* _Task prompt_: In the records below, find each line that holds "change" and return it.

* _Information supplied_:
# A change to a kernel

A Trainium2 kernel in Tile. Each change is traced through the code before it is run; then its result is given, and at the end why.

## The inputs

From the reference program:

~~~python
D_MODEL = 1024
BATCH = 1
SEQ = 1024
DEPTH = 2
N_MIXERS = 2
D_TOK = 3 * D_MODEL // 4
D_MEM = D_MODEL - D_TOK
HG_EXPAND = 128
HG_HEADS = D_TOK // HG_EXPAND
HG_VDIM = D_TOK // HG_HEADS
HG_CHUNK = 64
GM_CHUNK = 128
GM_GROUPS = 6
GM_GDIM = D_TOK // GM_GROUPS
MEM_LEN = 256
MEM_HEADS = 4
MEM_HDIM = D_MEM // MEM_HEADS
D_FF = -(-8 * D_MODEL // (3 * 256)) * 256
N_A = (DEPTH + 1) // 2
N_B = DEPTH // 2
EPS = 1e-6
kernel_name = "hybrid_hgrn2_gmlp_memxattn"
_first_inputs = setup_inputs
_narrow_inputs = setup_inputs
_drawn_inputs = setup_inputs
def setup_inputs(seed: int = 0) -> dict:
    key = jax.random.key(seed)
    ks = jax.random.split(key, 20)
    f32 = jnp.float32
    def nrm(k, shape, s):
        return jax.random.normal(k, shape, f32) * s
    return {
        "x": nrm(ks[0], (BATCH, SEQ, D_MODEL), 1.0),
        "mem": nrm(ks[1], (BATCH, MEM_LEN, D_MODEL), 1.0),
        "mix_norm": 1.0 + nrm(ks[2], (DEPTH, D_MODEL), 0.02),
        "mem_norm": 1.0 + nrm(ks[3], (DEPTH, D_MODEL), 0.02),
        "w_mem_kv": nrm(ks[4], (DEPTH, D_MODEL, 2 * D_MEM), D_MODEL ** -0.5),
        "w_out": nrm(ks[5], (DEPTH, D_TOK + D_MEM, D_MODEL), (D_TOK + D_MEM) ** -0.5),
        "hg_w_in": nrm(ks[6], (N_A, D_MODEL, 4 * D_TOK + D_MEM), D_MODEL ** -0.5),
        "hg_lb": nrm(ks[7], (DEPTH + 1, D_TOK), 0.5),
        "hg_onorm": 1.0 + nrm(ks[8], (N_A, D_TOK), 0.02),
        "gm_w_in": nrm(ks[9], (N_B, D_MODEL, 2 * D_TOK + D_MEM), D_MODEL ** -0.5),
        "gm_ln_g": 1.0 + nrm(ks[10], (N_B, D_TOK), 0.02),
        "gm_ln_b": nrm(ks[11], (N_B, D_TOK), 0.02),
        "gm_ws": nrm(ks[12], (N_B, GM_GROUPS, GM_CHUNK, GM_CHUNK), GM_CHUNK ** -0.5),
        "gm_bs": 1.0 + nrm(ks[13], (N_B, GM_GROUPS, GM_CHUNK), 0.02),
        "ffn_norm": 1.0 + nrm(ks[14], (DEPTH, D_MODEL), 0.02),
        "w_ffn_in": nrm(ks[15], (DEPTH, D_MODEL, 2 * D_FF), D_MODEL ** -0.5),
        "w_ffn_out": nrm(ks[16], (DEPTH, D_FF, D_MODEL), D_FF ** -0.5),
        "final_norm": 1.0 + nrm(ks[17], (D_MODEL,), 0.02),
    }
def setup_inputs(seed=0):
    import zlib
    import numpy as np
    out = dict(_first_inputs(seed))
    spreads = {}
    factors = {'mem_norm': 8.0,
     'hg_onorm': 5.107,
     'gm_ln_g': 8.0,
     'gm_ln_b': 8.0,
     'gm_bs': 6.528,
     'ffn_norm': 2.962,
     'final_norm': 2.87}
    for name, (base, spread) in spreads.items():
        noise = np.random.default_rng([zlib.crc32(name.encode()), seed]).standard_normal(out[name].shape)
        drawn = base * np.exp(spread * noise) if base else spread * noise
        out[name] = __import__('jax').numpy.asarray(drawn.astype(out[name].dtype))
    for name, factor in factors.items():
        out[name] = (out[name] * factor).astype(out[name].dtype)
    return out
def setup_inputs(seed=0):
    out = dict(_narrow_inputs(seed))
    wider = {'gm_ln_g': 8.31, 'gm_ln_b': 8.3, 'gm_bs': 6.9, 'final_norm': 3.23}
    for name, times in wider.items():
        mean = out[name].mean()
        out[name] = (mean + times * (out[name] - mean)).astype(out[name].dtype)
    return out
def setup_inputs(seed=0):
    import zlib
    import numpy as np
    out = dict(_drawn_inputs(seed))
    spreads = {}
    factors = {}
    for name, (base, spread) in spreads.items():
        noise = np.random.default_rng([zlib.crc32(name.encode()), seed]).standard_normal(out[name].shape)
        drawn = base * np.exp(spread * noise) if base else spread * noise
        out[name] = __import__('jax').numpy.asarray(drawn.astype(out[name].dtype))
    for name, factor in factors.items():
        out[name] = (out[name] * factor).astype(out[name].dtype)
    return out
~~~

* _Problem solution_:
# A change to a kernel
A Trainium2 kernel in Tile. Each change is traced through the code before it is run; then its result is given, and at the end why.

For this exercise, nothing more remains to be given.